Assigned task: Your response should contain every line from the data below that holds the string "chance".

Extracted records
_ _ _ _

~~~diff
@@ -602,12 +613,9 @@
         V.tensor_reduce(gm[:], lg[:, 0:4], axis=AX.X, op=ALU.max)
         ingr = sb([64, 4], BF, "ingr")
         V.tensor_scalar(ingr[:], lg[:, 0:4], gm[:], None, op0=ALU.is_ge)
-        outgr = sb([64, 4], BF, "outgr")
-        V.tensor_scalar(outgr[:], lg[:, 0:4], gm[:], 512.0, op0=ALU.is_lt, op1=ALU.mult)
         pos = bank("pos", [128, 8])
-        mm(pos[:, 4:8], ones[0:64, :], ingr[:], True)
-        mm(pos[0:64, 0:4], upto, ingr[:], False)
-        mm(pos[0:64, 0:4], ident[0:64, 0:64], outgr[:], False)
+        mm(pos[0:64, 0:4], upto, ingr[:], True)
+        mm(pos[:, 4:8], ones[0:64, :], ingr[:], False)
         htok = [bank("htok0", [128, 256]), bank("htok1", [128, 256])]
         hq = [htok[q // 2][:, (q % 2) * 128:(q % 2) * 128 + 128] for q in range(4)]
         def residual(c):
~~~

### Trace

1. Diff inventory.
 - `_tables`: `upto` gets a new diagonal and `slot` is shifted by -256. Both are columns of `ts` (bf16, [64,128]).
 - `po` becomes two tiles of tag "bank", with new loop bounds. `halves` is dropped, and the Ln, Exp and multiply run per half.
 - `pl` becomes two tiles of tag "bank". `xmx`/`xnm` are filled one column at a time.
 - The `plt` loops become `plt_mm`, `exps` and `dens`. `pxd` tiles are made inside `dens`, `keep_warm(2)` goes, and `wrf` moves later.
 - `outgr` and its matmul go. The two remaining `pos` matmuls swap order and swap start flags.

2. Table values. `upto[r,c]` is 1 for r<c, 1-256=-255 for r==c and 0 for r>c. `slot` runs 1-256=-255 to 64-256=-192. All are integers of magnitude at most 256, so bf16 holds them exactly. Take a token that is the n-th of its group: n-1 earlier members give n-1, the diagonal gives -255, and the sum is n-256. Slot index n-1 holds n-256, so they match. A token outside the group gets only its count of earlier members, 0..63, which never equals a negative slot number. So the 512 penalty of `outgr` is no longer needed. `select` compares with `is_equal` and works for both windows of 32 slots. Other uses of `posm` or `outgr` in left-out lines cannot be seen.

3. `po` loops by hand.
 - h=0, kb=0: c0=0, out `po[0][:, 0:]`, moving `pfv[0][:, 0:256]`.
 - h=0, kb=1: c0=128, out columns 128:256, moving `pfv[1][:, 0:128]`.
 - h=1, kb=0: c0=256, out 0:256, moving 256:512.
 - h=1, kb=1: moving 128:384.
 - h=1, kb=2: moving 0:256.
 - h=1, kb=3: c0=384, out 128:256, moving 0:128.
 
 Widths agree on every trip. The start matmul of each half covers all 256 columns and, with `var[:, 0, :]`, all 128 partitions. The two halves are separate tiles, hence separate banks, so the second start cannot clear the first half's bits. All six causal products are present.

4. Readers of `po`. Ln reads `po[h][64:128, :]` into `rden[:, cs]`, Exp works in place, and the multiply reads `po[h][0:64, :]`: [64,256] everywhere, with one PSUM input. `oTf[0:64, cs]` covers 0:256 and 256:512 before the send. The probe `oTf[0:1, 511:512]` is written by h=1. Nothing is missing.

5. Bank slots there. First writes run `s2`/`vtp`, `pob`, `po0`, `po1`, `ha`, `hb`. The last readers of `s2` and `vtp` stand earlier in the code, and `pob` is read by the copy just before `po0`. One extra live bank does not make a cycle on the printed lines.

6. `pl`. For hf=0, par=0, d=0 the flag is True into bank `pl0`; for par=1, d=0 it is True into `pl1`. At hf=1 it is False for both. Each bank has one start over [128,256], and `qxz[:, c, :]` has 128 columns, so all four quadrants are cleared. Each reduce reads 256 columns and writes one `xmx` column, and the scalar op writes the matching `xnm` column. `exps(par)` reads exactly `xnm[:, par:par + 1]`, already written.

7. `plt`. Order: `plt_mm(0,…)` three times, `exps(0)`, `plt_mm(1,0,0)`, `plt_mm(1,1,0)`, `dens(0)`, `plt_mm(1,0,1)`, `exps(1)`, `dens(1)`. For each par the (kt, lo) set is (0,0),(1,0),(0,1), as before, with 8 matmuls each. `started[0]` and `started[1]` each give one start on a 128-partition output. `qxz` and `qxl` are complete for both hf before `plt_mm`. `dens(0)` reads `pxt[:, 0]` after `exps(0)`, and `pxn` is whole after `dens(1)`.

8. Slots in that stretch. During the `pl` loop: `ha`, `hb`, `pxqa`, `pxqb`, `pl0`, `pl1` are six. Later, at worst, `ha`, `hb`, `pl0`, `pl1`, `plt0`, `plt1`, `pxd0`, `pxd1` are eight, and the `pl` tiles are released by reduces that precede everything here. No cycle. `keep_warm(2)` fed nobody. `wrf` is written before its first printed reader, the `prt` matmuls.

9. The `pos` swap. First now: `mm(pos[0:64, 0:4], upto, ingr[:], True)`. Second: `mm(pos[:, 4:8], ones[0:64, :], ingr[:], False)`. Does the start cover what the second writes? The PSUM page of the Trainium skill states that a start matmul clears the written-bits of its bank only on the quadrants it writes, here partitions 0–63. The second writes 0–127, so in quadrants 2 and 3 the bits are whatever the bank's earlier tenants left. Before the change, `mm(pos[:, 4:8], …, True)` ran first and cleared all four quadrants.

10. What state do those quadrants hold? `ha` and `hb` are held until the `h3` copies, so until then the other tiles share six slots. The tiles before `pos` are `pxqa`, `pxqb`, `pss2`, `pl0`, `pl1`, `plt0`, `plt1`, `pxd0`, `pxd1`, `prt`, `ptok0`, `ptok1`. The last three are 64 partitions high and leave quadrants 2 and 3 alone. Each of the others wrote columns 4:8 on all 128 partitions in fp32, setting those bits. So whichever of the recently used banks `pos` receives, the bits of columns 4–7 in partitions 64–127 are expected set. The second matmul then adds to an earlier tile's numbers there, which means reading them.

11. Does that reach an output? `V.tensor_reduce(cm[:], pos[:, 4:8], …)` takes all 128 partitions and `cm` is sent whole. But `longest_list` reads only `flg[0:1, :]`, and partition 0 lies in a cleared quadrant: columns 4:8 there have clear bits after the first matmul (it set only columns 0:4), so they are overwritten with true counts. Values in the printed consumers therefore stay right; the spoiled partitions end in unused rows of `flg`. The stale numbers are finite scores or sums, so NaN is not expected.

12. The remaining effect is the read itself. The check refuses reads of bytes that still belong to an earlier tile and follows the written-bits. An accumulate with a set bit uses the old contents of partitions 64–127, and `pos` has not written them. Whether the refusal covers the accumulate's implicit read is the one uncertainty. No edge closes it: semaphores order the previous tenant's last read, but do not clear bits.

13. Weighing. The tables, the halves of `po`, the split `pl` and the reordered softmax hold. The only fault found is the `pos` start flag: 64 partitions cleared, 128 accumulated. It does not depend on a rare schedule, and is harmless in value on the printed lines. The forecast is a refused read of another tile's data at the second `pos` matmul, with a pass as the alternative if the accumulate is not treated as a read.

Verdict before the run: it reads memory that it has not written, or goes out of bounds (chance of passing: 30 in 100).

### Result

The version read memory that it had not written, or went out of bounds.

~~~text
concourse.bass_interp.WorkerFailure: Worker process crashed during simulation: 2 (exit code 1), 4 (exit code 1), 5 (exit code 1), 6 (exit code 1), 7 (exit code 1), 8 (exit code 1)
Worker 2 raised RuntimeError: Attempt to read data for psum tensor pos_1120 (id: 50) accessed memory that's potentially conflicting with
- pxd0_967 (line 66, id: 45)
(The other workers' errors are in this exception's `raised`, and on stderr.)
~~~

_ _ _ _

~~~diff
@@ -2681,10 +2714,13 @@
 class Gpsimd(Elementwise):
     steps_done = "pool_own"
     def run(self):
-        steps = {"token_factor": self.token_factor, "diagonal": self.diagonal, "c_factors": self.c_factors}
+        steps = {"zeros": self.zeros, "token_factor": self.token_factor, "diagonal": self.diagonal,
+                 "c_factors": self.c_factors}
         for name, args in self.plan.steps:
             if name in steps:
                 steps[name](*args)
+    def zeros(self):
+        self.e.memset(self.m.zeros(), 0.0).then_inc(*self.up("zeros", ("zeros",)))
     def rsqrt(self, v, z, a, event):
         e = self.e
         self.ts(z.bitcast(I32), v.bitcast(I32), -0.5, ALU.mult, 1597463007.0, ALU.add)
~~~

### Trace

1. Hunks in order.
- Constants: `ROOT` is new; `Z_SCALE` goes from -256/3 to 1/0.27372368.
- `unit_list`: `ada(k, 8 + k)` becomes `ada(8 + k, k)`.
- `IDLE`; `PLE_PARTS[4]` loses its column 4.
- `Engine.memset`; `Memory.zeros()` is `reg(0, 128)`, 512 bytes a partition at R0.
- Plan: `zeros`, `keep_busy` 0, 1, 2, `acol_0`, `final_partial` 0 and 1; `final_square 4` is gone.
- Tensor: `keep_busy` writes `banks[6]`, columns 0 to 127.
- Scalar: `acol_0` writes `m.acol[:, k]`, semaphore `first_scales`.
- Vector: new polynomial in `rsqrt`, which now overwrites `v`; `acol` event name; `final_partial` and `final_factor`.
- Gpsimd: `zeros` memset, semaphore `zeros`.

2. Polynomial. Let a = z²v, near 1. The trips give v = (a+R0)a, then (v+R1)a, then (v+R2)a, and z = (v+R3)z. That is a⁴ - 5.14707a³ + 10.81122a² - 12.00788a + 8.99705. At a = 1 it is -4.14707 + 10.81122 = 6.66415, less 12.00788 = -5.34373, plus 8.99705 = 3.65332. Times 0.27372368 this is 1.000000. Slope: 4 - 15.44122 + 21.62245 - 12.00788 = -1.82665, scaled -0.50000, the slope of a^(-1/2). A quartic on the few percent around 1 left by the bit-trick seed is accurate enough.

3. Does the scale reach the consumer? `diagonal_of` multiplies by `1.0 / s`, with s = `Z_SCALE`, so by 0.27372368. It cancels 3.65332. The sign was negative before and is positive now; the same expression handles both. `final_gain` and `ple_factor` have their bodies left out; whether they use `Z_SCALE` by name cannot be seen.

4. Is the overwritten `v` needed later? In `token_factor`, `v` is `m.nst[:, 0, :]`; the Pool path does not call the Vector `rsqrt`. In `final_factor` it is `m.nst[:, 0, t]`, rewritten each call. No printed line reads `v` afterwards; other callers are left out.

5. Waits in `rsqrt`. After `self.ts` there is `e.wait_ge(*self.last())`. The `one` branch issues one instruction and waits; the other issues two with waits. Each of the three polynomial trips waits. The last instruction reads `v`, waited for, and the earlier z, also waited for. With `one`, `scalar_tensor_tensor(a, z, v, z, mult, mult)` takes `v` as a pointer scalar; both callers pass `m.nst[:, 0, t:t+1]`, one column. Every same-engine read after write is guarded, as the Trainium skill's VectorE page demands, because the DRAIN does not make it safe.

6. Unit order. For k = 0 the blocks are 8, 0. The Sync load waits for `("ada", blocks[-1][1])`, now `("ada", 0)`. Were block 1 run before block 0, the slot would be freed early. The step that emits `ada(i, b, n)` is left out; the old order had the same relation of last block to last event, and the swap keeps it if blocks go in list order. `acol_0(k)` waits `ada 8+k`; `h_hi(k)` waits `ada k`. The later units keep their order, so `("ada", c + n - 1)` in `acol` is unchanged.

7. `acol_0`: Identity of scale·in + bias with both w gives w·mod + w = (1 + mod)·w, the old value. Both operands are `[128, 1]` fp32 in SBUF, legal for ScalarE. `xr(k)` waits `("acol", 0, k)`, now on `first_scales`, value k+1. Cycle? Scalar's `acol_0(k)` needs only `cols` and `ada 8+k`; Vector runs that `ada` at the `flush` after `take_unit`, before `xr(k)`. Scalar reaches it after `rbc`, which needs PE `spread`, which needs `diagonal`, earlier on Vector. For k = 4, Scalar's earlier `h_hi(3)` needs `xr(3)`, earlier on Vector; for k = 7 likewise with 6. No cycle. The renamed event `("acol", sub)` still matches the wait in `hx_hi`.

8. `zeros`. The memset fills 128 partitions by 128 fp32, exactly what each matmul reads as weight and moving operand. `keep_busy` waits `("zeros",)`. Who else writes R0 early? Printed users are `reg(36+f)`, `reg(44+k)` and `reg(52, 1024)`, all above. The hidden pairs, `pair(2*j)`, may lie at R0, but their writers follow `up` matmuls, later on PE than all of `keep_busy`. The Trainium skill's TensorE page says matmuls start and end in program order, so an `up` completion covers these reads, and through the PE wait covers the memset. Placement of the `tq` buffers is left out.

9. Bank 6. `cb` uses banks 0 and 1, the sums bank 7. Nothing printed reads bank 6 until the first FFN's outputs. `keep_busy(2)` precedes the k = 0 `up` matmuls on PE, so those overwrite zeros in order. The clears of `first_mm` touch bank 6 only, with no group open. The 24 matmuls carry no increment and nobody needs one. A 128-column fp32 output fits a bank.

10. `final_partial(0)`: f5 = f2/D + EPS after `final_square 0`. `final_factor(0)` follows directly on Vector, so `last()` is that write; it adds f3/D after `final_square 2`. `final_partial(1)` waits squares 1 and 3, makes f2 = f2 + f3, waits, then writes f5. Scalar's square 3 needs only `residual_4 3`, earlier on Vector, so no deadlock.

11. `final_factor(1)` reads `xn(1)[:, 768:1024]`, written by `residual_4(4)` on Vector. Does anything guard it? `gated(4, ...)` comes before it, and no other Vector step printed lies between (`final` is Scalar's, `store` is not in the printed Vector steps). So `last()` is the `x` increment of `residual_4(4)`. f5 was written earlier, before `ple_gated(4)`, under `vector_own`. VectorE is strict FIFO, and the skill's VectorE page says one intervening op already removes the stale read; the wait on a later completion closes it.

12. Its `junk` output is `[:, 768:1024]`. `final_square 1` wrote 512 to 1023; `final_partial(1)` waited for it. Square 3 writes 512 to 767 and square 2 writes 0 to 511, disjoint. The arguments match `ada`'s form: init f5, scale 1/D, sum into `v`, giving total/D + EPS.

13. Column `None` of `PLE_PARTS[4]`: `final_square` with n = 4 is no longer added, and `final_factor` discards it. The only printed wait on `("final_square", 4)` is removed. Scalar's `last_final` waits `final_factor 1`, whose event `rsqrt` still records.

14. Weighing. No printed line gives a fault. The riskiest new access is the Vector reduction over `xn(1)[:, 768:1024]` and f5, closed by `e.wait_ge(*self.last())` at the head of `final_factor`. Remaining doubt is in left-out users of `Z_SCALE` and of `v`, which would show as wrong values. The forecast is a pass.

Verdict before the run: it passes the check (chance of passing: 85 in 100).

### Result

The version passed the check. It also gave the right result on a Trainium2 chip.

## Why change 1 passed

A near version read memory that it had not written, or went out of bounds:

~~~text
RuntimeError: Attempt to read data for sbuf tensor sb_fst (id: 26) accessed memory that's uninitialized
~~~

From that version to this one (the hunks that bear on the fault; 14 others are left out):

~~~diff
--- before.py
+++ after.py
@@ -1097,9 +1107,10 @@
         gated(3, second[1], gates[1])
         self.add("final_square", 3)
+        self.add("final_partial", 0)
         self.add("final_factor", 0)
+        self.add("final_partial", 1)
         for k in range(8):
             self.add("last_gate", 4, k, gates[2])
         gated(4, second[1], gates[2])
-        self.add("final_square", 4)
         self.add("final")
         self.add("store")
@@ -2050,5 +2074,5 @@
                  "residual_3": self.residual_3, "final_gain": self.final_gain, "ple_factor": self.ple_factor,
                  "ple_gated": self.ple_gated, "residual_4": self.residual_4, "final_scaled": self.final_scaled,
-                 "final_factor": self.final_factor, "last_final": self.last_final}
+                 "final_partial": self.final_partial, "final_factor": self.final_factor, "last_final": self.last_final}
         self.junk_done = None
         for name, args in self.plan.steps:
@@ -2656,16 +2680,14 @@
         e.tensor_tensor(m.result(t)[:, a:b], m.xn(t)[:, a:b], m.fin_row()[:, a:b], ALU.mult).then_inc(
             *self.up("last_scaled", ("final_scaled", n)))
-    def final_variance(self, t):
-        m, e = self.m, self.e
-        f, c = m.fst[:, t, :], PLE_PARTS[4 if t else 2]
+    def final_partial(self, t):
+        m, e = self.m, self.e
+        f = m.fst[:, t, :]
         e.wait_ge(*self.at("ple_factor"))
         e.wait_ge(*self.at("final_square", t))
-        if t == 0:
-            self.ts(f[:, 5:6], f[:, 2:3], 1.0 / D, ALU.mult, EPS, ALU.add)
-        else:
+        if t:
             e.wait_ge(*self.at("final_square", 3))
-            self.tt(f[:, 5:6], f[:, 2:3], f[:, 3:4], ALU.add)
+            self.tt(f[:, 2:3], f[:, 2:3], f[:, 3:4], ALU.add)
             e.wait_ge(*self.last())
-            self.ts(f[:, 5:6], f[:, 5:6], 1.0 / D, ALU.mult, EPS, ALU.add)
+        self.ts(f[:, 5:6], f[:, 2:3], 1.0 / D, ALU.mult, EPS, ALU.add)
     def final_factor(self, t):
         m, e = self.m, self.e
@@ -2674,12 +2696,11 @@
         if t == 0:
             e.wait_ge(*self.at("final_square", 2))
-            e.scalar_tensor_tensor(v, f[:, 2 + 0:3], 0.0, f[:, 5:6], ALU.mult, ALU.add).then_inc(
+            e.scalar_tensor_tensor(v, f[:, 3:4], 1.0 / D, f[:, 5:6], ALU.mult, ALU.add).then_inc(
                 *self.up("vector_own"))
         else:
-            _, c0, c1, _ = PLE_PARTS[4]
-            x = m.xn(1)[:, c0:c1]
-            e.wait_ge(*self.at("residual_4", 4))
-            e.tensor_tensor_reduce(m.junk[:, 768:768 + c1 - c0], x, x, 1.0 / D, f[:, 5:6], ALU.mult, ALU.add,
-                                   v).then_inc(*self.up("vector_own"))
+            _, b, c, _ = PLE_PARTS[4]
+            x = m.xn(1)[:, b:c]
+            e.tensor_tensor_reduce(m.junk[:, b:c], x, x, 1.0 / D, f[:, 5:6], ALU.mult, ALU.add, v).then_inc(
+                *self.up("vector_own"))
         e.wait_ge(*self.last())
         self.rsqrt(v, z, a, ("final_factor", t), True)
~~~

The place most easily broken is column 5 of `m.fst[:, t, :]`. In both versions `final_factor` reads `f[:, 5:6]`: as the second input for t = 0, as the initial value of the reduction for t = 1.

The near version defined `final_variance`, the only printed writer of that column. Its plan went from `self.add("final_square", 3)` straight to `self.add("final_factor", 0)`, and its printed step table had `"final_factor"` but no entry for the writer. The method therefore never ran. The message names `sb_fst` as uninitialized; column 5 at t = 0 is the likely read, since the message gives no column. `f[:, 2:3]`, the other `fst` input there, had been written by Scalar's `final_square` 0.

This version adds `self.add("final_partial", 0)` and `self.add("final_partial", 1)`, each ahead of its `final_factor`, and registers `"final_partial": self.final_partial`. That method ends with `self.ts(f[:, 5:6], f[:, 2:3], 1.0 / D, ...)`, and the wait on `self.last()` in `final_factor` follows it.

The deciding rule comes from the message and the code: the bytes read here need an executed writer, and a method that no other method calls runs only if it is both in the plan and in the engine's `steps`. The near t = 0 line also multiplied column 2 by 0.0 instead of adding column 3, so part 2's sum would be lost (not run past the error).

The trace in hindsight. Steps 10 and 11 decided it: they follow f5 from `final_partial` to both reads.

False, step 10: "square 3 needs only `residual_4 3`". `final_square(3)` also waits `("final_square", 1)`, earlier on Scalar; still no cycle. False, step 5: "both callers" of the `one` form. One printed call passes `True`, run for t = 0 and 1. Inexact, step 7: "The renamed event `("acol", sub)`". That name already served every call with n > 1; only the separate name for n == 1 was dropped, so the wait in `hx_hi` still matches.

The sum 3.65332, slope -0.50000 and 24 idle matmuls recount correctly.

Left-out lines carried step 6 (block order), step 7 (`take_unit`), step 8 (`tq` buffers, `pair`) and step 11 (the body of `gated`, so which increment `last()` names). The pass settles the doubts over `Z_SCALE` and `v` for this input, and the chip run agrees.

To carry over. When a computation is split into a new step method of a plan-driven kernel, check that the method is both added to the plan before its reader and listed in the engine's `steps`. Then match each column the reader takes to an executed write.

_ _ _ _

Problem solution:
Verdict before the run: it reads memory that it has not written, or goes out of bounds (chance of passing: 30 in 100).
Verdict before the run: it passes the check (chance of passing: 85 in 100).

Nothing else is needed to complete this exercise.